From the first line of the data below, repeat each line exactly until you reach the line with "increment are gone."; include that line too.

━━ Materials provided ━━

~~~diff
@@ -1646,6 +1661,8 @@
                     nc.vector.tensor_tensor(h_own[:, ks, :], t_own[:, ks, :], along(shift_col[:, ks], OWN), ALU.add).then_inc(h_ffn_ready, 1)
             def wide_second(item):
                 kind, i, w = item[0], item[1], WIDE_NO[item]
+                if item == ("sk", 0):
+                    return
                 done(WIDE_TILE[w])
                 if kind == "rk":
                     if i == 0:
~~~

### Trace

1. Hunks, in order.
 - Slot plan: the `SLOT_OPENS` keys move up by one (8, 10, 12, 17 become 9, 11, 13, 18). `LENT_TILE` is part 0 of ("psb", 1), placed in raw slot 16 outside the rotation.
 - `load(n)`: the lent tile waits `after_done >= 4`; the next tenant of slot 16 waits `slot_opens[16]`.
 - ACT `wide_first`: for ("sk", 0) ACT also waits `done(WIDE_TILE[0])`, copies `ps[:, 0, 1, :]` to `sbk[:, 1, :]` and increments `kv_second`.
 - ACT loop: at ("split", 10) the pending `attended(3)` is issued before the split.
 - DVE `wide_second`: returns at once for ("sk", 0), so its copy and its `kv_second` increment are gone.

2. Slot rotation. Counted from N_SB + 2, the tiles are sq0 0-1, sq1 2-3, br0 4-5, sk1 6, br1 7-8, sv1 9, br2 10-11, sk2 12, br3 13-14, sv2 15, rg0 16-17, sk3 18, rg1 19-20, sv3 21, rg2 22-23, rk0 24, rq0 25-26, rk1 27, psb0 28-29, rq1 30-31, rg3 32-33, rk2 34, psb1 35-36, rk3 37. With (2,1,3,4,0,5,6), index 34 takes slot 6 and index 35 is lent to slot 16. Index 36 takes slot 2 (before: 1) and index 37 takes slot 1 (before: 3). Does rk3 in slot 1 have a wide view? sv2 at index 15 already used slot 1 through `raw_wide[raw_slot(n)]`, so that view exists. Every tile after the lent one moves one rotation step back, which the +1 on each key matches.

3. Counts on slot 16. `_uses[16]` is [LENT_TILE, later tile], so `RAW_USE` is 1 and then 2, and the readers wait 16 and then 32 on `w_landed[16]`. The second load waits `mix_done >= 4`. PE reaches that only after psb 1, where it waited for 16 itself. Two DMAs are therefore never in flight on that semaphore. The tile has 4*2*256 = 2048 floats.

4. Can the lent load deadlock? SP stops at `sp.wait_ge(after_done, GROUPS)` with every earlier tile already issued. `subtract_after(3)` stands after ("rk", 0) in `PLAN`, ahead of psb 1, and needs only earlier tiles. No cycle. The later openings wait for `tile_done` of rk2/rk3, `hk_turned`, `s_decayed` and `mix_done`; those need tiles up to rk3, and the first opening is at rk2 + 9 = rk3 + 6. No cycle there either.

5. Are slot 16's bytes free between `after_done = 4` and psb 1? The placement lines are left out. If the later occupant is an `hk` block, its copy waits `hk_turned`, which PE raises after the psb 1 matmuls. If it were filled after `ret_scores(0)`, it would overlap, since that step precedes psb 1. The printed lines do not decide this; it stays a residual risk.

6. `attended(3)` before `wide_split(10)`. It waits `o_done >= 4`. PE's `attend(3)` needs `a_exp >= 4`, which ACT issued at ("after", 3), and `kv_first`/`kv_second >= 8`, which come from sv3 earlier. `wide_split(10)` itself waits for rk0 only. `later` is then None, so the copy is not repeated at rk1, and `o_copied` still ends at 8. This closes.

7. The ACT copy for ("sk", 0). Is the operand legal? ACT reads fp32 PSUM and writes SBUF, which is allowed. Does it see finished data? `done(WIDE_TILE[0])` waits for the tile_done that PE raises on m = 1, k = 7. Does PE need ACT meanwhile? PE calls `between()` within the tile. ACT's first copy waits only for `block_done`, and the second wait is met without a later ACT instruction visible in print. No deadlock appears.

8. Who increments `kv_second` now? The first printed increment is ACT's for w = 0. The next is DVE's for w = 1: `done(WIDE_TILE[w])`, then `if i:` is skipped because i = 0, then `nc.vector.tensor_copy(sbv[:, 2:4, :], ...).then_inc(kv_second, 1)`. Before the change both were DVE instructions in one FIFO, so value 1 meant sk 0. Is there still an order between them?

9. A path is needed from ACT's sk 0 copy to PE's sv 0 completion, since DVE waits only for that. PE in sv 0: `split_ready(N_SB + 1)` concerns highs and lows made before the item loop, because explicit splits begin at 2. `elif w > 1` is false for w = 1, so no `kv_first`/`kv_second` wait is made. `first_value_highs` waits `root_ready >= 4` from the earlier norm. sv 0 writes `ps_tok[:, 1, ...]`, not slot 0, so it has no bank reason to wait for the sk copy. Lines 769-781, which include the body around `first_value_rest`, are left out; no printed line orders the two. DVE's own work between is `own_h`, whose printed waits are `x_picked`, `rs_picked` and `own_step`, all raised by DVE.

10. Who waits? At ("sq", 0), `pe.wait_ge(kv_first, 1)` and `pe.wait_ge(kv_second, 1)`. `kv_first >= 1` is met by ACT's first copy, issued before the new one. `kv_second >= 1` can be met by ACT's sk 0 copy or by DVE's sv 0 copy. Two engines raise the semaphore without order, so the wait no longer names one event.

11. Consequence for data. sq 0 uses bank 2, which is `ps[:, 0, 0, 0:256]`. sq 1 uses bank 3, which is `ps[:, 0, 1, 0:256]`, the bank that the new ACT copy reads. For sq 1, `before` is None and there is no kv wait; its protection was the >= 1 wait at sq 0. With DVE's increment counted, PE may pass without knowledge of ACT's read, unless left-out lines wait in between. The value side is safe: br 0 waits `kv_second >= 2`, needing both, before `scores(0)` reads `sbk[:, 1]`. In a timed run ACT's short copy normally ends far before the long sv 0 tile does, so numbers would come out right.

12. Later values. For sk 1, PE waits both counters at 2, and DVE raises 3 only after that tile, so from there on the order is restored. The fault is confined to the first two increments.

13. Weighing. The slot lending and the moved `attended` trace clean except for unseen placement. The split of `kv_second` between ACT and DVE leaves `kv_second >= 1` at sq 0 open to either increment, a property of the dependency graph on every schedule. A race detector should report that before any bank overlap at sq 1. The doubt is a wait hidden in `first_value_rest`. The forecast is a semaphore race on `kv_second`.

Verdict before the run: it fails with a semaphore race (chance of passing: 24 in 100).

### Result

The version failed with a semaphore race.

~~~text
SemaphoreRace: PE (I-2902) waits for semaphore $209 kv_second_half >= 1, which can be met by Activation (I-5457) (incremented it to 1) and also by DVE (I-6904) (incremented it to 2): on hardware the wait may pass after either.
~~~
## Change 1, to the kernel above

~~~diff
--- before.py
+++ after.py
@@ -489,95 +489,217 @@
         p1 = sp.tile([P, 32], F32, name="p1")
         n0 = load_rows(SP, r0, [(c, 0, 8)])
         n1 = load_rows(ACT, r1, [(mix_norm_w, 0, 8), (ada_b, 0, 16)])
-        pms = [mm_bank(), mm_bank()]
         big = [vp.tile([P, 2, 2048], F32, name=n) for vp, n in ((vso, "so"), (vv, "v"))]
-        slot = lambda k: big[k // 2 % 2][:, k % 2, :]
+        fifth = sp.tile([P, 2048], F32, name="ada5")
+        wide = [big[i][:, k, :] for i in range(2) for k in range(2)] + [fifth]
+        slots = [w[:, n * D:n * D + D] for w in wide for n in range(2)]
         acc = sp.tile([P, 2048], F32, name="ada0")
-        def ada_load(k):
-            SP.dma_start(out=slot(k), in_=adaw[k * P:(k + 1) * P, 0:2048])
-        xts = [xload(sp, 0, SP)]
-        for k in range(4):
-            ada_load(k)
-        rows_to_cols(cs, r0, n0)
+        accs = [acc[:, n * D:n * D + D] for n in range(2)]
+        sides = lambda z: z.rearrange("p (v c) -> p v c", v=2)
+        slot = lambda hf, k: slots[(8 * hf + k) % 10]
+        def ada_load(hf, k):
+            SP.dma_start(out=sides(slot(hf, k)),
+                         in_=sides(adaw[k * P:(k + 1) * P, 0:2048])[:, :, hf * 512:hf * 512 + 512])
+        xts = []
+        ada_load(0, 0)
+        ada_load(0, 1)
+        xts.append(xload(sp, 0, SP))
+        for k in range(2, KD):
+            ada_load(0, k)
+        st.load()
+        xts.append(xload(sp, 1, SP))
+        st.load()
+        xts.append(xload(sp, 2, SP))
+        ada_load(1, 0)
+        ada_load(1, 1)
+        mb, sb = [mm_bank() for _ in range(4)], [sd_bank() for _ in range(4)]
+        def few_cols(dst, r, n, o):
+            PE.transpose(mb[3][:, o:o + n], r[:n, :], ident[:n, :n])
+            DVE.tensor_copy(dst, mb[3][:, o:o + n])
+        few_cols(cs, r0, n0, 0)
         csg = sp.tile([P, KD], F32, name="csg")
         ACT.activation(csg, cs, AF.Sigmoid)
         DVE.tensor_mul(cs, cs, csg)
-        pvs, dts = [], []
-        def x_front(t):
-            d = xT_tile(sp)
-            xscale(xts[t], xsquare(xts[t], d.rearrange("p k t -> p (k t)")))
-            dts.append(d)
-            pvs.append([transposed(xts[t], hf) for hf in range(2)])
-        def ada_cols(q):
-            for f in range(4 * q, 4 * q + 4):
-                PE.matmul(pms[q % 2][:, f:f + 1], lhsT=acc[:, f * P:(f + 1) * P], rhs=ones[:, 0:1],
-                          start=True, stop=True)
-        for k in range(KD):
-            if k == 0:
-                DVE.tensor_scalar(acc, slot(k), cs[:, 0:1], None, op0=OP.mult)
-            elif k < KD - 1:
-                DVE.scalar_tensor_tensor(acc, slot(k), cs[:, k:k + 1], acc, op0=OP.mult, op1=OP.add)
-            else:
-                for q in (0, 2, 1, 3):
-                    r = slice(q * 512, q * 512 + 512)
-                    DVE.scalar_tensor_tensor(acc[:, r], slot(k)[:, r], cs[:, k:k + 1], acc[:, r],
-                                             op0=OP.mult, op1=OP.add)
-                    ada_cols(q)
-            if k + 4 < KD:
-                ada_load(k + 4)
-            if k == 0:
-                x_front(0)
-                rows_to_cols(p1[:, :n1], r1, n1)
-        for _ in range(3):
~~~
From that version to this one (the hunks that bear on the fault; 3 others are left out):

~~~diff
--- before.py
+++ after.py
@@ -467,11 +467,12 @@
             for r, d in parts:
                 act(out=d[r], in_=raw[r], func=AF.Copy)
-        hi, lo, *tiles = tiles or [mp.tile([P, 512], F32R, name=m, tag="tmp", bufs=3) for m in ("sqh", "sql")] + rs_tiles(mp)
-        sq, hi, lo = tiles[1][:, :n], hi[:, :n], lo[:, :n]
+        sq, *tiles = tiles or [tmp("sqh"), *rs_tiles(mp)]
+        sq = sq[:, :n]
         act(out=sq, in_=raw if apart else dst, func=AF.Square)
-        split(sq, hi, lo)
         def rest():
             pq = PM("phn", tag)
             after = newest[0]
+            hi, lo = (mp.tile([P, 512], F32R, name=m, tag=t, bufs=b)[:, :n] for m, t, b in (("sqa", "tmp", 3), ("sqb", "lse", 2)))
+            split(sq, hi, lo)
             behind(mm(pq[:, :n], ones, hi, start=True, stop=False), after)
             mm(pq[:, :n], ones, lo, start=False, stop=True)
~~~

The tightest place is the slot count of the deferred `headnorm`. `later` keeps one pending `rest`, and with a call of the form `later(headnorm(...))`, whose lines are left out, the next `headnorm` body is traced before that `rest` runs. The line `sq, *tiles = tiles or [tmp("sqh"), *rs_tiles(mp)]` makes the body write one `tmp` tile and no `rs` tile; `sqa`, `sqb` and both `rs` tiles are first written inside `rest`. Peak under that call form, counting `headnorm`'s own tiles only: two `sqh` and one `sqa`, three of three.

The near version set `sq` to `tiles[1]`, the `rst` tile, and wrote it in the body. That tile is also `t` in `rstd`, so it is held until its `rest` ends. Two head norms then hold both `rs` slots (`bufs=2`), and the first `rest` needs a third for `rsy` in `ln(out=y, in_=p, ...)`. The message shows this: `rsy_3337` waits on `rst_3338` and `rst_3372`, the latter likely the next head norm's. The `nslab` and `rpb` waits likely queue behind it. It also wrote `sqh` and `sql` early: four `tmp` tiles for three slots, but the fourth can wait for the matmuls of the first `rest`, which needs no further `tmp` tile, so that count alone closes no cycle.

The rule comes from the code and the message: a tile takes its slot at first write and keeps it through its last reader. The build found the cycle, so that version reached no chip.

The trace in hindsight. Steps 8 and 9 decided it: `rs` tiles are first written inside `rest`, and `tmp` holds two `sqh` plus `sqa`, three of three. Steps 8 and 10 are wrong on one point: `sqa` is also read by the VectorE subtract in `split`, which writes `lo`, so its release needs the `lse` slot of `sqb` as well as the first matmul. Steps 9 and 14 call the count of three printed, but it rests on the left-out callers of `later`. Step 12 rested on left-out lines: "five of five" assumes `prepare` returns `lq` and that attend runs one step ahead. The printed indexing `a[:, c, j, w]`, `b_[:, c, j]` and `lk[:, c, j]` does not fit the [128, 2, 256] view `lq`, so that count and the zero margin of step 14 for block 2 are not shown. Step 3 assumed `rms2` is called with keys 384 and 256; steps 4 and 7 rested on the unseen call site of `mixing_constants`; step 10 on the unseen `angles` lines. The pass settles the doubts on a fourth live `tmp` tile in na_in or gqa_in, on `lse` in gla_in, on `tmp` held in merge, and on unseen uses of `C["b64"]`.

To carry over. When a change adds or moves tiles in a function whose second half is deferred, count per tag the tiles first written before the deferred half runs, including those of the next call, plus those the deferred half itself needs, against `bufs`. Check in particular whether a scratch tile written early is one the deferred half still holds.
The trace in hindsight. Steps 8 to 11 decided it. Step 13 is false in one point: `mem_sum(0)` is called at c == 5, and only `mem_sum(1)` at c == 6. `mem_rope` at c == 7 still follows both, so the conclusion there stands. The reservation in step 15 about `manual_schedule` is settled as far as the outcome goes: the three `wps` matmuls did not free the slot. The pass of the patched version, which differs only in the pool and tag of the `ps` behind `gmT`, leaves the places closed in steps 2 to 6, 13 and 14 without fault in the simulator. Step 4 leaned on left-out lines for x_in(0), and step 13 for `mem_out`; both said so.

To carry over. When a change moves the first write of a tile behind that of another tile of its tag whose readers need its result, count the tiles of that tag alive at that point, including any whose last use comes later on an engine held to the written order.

━━━

== Solution to this problem ==
~~~diff
@@ -1646,6 +1661,8 @@
                     nc.vector.tensor_tensor(h_own[:, ks, :], t_own[:, ks, :], along(shift_col[:, ks], OWN), ALU.add).then_inc(h_ffn_ready, 1)
             def wide_second(item):
                 kind, i, w = item[0], item[1], WIDE_NO[item]
+                if item == ("sk", 0):
+                    return
                 done(WIDE_TILE[w])
                 if kind == "rk":
                     if i == 0:
~~~

### Trace

1. Hunks, in order.
 - Slot plan: the `SLOT_OPENS` keys move up by one (8, 10, 12, 17 become 9, 11, 13, 18). `LENT_TILE` is part 0 of ("psb", 1), placed in raw slot 16 outside the rotation.
 - `load(n)`: the lent tile waits `after_done >= 4`; the next tenant of slot 16 waits `slot_opens[16]`.
 - ACT `wide_first`: for ("sk", 0) ACT also waits `done(WIDE_TILE[0])`, copies `ps[:, 0, 1, :]` to `sbk[:, 1, :]` and increments `kv_second`.
 - ACT loop: at ("split", 10) the pending `attended(3)` is issued before the split.
 - DVE `wide_second`: returns at once for ("sk", 0), so its copy and its `kv_second` increment are gone.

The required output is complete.